Description of the task
The reply should return the data in full, exactly as written.

Given records
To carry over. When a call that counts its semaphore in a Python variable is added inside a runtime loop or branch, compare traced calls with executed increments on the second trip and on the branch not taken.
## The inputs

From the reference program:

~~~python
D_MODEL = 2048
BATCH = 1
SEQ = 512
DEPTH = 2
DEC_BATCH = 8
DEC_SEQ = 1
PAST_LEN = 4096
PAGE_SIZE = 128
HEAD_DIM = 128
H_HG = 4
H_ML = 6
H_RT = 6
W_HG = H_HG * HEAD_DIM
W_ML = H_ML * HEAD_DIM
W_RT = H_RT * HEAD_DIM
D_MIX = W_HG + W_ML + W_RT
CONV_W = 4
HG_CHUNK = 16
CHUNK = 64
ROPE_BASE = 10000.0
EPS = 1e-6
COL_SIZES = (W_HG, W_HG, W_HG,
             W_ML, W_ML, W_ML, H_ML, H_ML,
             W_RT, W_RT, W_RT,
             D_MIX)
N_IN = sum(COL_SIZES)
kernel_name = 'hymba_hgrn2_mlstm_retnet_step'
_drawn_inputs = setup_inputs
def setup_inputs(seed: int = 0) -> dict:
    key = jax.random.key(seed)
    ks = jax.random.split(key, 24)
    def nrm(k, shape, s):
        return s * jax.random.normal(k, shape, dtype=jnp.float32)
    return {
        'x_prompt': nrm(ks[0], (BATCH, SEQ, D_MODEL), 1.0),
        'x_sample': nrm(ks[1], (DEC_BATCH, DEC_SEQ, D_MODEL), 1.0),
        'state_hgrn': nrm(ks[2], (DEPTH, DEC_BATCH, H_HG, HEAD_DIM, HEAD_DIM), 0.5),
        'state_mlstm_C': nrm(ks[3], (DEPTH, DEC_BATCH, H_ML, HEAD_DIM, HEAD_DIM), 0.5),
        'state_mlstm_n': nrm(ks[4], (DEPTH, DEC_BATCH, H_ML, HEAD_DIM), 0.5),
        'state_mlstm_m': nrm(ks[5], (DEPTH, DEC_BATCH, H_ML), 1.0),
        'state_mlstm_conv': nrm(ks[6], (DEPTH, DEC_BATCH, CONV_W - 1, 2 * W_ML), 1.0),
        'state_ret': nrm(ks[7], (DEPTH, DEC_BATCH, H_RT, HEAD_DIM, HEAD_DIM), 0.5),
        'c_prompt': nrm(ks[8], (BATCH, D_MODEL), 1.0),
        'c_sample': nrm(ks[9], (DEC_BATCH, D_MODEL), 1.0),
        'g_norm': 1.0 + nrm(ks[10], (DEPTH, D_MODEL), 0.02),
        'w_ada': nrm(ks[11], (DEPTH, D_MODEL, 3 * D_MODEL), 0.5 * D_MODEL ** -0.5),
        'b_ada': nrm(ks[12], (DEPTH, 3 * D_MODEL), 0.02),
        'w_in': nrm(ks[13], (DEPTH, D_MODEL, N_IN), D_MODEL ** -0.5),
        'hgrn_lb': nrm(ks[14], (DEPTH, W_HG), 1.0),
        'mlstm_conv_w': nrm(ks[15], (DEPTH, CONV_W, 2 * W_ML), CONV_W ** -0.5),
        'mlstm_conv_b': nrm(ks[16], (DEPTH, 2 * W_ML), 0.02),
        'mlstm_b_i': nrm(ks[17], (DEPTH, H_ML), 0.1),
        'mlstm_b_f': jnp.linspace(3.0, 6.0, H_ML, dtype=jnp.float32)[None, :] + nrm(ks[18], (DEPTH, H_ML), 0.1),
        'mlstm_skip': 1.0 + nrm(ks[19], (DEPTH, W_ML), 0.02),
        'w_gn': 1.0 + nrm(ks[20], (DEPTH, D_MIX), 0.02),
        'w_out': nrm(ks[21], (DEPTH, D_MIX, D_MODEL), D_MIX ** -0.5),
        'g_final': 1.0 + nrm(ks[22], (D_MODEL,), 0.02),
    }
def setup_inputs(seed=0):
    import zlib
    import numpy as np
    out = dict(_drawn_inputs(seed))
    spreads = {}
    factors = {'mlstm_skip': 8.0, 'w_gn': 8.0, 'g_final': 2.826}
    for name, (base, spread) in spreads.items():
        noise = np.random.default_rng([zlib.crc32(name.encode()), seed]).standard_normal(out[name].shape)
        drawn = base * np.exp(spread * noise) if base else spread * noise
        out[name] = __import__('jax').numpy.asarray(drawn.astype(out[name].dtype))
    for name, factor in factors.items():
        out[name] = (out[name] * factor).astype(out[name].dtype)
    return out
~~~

Completed task
To carry over. When a call that counts its semaphore in a Python variable is added inside a runtime loop or branch, compare traced calls with executed increments on the second trip and on the branch not taken.
## The inputs

From the reference program:

~~~python
D_MODEL = 2048
BATCH = 1
SEQ = 512
DEPTH = 2
DEC_BATCH = 8
DEC_SEQ = 1
PAST_LEN = 4096
PAGE_SIZE = 128
HEAD_DIM = 128
H_HG = 4
H_ML = 6
H_RT = 6
W_HG = H_HG * HEAD_DIM
W_ML = H_ML * HEAD_DIM
W_RT = H_RT * HEAD_DIM
D_MIX = W_HG + W_ML + W_RT
CONV_W = 4
HG_CHUNK = 16
CHUNK = 64
ROPE_BASE = 10000.0
EPS = 1e-6
COL_SIZES = (W_HG, W_HG, W_HG,
             W_ML, W_ML, W_ML, H_ML, H_ML,
             W_RT, W_RT, W_RT,
             D_MIX)
N_IN = sum(COL_SIZES)
kernel_name = 'hymba_hgrn2_mlstm_retnet_step'
_drawn_inputs = setup_inputs
def setup_inputs(seed: int = 0) -> dict:
    key = jax.random.key(seed)
    ks = jax.random.split(key, 24)
    def nrm(k, shape, s):
        return s * jax.random.normal(k, shape, dtype=jnp.float32)
    return {
        'x_prompt': nrm(ks[0], (BATCH, SEQ, D_MODEL), 1.0),
        'x_sample': nrm(ks[1], (DEC_BATCH, DEC_SEQ, D_MODEL), 1.0),
        'state_hgrn': nrm(ks[2], (DEPTH, DEC_BATCH, H_HG, HEAD_DIM, HEAD_DIM), 0.5),
        'state_mlstm_C': nrm(ks[3], (DEPTH, DEC_BATCH, H_ML, HEAD_DIM, HEAD_DIM), 0.5),
        'state_mlstm_n': nrm(ks[4], (DEPTH, DEC_BATCH, H_ML, HEAD_DIM), 0.5),
        'state_mlstm_m': nrm(ks[5], (DEPTH, DEC_BATCH, H_ML), 1.0),
        'state_mlstm_conv': nrm(ks[6], (DEPTH, DEC_BATCH, CONV_W - 1, 2 * W_ML), 1.0),
        'state_ret': nrm(ks[7], (DEPTH, DEC_BATCH, H_RT, HEAD_DIM, HEAD_DIM), 0.5),
        'c_prompt': nrm(ks[8], (BATCH, D_MODEL), 1.0),
        'c_sample': nrm(ks[9], (DEC_BATCH, D_MODEL), 1.0),
        'g_norm': 1.0 + nrm(ks[10], (DEPTH, D_MODEL), 0.02),
        'w_ada': nrm(ks[11], (DEPTH, D_MODEL, 3 * D_MODEL), 0.5 * D_MODEL ** -0.5),
        'b_ada': nrm(ks[12], (DEPTH, 3 * D_MODEL), 0.02),
        'w_in': nrm(ks[13], (DEPTH, D_MODEL, N_IN), D_MODEL ** -0.5),
        'hgrn_lb': nrm(ks[14], (DEPTH, W_HG), 1.0),
        'mlstm_conv_w': nrm(ks[15], (DEPTH, CONV_W, 2 * W_ML), CONV_W ** -0.5),
        'mlstm_conv_b': nrm(ks[16], (DEPTH, 2 * W_ML), 0.02),
        'mlstm_b_i': nrm(ks[17], (DEPTH, H_ML), 0.1),
        'mlstm_b_f': jnp.linspace(3.0, 6.0, H_ML, dtype=jnp.float32)[None, :] + nrm(ks[18], (DEPTH, H_ML), 0.1),
        'mlstm_skip': 1.0 + nrm(ks[19], (DEPTH, W_ML), 0.02),
        'w_gn': 1.0 + nrm(ks[20], (DEPTH, D_MIX), 0.02),
        'w_out': nrm(ks[21], (DEPTH, D_MIX, D_MODEL), D_MIX ** -0.5),
        'g_final': 1.0 + nrm(ks[22], (D_MODEL,), 0.02),
    }
def setup_inputs(seed=0):
    import zlib
    import numpy as np
    out = dict(_drawn_inputs(seed))
    spreads = {}
    factors = {'mlstm_skip': 8.0, 'w_gn': 8.0, 'g_final': 2.826}
    for name, (base, spread) in spreads.items():
        noise = np.random.default_rng([zlib.crc32(name.encode()), seed]).standard_normal(out[name].shape)
        drawn = base * np.exp(spread * noise) if base else spread * noise
        out[name] = __import__('jax').numpy.asarray(drawn.astype(out[name].dtype))
    for name, factor in factors.items():
        out[name] = (out[name] * factor).astype(out[name].dtype)
    return out
~~~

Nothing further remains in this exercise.